Task directions: Below are entries. Copy exactly the lines running from the line that holds "head's S becomes" to the line that holds "its stat scale.", with both ends included.

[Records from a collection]

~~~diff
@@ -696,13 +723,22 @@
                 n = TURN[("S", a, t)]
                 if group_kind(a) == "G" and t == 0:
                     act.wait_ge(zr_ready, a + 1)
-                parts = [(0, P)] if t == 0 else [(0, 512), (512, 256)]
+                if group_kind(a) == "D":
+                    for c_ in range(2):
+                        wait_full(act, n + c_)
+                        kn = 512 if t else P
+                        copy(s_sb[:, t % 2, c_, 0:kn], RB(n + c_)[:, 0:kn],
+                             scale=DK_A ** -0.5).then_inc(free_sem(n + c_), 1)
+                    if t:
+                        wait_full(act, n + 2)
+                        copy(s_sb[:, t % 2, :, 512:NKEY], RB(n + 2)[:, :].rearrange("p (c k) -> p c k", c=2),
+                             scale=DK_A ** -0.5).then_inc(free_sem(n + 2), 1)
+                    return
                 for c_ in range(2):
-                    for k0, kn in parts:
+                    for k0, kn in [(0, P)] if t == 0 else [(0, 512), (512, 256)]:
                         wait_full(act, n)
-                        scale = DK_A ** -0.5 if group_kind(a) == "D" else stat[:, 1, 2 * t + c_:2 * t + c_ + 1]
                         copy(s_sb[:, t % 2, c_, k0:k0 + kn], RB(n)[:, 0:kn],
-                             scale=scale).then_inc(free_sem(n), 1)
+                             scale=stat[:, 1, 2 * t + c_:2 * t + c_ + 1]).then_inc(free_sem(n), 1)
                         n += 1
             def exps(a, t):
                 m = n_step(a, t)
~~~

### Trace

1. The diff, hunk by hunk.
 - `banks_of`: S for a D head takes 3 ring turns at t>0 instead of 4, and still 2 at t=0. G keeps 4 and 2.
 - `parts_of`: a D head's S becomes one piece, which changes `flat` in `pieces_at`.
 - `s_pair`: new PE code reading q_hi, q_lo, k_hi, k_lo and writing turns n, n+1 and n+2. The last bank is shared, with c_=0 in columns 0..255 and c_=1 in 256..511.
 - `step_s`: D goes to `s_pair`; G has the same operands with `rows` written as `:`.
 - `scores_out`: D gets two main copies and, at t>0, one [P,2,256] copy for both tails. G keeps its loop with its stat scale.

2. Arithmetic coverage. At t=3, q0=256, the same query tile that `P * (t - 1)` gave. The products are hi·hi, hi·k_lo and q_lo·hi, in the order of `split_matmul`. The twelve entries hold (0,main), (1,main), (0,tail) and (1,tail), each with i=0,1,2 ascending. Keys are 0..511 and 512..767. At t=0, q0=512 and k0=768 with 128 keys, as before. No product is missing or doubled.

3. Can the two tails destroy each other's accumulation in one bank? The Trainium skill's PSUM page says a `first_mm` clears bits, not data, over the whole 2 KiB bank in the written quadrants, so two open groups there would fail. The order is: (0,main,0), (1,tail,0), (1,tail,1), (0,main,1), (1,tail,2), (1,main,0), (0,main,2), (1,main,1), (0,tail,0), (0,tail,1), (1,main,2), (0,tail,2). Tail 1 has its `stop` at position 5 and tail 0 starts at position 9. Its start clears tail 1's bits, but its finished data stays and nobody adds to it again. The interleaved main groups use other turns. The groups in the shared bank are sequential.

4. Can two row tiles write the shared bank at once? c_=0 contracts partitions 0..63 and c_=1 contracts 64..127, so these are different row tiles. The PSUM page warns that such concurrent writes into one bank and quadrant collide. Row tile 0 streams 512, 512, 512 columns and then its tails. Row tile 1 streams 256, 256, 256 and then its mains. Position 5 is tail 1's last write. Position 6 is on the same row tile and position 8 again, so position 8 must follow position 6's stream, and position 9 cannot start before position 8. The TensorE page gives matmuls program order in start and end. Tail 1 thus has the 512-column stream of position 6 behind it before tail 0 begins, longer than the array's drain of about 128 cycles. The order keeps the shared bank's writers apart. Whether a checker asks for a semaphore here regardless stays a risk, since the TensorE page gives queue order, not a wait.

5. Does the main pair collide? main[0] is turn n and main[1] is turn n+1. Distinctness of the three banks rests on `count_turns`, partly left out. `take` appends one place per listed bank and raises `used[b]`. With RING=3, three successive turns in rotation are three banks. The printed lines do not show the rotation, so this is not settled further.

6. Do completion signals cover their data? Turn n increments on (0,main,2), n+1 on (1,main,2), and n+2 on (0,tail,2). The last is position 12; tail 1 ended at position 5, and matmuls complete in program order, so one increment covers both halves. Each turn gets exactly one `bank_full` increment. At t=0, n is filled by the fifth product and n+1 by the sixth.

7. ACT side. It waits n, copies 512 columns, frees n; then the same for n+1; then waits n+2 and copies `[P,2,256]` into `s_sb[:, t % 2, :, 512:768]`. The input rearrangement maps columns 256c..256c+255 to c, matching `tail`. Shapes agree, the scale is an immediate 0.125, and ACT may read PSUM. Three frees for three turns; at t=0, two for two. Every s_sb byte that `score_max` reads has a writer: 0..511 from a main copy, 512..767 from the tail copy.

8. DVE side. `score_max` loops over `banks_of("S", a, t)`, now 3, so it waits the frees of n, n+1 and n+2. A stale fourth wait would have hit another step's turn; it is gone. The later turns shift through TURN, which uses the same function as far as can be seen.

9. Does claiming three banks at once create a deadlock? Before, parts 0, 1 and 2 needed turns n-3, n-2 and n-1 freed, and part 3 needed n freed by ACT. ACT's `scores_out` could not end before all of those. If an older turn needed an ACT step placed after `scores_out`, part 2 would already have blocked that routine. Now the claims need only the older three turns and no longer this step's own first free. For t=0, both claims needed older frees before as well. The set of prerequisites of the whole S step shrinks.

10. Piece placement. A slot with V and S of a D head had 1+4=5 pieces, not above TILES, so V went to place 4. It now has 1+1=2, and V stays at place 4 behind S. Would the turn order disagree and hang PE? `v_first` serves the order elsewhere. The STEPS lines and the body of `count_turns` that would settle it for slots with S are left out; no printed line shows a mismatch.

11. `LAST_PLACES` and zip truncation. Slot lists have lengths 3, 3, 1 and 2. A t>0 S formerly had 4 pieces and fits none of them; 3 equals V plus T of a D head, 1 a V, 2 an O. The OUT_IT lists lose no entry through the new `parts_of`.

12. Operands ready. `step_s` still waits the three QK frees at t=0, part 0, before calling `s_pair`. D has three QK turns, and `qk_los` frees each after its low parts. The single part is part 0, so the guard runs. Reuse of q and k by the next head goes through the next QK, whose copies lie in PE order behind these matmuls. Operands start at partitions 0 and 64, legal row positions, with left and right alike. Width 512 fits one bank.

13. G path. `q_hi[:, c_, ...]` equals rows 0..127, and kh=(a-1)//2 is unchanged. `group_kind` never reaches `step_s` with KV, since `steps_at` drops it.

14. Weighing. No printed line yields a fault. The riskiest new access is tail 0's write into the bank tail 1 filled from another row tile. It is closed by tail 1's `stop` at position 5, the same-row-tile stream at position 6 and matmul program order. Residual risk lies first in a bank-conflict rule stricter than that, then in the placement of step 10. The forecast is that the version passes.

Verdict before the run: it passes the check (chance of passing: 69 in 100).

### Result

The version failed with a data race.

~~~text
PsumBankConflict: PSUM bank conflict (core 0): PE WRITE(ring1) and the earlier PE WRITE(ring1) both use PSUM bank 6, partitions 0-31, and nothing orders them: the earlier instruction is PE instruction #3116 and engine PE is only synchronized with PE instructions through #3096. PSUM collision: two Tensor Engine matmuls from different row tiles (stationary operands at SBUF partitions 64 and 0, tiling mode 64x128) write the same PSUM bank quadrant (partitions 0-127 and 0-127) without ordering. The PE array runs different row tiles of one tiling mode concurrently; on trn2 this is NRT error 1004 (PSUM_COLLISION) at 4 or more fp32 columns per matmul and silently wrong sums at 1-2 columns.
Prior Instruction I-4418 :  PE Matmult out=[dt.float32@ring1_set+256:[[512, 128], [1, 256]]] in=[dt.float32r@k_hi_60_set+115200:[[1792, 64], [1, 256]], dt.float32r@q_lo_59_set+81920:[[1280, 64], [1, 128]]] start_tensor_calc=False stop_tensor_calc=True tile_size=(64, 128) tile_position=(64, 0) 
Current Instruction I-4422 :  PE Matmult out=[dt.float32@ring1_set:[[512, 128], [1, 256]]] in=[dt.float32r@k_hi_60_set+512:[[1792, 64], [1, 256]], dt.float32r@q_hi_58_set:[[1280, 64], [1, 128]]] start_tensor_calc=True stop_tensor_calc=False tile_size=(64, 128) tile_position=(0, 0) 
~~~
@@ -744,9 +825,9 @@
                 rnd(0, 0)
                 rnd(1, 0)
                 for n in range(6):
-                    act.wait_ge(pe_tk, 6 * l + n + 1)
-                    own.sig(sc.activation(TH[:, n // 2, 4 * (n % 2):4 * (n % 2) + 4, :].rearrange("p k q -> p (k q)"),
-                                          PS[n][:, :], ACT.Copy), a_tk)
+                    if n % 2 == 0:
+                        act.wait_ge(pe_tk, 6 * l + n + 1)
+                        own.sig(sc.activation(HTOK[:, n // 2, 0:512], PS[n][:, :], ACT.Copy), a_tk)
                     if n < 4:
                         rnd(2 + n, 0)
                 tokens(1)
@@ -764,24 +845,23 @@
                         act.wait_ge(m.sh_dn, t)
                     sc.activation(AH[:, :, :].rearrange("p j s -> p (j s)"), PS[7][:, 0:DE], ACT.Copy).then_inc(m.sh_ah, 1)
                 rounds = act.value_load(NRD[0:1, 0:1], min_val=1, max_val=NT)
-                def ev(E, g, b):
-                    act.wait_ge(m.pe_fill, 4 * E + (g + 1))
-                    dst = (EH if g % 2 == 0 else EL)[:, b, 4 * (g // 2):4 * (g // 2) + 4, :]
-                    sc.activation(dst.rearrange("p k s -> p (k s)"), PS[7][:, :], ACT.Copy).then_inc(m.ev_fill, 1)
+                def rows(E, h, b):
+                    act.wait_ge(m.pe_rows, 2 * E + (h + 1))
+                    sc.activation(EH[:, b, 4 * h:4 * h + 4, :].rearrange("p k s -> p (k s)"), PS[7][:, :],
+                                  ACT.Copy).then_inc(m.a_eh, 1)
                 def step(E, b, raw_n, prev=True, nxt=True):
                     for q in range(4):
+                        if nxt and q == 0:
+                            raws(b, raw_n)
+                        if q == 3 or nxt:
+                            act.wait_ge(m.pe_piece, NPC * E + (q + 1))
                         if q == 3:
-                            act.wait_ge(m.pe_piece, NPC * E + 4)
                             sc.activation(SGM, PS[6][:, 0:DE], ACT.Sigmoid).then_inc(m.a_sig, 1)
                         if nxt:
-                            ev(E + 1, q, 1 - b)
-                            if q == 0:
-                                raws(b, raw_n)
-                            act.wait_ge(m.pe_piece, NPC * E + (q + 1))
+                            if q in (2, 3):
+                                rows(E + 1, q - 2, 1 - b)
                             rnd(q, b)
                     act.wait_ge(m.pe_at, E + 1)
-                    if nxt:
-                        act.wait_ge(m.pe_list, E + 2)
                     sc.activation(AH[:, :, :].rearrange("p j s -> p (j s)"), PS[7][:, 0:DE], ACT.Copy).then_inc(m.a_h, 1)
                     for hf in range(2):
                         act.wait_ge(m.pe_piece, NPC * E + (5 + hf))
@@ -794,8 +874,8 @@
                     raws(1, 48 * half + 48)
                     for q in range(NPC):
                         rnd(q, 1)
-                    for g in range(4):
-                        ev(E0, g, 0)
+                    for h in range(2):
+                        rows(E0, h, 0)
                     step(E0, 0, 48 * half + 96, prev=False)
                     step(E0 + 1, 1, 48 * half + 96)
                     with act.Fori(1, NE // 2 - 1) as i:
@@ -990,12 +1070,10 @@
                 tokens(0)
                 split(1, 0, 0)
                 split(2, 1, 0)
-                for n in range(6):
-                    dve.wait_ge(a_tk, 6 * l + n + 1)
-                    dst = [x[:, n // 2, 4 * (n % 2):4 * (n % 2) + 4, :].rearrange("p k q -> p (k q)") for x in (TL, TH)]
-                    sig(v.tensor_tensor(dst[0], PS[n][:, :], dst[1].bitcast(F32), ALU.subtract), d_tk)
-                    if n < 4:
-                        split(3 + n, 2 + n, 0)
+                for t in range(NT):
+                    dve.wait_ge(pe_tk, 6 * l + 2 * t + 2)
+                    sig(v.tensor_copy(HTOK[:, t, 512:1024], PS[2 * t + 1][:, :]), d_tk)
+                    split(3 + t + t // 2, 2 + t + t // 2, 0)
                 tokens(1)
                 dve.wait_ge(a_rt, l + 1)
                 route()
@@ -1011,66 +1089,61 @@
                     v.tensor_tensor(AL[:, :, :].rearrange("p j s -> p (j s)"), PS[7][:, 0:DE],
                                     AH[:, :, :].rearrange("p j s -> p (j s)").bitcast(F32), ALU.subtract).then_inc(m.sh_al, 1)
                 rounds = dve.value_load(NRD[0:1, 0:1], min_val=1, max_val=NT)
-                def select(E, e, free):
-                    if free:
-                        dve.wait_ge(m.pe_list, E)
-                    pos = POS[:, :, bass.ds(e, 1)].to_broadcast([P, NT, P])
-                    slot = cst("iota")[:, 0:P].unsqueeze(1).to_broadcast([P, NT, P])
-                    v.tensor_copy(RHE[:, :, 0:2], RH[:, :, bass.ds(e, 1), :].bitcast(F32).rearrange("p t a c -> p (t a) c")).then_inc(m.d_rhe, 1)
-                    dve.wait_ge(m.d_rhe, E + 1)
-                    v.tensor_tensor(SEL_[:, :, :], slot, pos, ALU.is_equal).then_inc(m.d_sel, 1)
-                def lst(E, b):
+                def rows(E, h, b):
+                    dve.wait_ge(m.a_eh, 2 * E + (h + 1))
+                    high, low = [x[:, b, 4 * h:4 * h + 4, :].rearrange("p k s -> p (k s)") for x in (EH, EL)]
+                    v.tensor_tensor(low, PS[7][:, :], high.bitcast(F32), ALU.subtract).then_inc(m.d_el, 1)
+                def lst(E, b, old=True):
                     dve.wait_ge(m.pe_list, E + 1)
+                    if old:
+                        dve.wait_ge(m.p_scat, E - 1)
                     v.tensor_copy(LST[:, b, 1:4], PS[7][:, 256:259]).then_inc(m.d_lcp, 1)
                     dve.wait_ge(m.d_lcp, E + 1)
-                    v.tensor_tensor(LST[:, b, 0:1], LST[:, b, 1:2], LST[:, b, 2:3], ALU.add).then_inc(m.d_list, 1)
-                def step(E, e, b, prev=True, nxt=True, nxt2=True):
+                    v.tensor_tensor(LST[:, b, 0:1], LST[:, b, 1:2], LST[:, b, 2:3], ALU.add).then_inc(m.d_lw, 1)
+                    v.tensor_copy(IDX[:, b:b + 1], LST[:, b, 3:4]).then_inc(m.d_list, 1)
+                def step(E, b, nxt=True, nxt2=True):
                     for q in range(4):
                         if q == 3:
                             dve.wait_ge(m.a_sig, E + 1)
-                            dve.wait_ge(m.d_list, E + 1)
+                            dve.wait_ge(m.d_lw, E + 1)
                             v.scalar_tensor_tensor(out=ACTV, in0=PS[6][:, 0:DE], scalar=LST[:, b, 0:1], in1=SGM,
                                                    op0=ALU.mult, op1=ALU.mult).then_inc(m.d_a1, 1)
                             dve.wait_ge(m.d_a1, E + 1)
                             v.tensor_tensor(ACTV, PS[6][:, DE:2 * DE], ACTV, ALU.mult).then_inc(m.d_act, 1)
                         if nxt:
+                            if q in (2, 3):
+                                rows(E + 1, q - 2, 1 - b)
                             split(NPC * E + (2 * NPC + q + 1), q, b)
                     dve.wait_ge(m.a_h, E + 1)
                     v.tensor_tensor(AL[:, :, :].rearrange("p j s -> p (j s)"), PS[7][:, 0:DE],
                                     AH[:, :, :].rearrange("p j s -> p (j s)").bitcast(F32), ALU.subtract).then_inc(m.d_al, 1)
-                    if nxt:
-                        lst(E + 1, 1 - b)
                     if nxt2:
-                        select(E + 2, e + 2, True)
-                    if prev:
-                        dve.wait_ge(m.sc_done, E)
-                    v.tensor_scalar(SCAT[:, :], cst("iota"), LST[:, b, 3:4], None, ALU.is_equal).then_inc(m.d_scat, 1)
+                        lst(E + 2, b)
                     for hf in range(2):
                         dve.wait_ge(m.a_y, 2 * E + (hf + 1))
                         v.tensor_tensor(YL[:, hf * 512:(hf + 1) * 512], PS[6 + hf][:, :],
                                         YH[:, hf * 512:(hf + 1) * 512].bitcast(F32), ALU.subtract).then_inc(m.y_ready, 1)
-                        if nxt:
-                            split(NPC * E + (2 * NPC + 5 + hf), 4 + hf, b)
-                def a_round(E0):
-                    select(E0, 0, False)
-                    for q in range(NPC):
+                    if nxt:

Exercise answer:
 - `parts_of`: a D head's S becomes one piece, which changes `flat` in `pieces_at`.
 - `s_pair`: new PE code reading q_hi, q_lo, k_hi, k_lo and writing turns n, n+1 and n+2. The last bank is shared, with c_=0 in columns 0..255 and c_=1 in 256..511.
 - `step_s`: D goes to `s_pair`; G has the same operands with `rows` written as `:`.
 - `scores_out`: D gets two main copies and, at t>0, one [P,2,256] copy for both tails. G keeps its loop with its stat scale.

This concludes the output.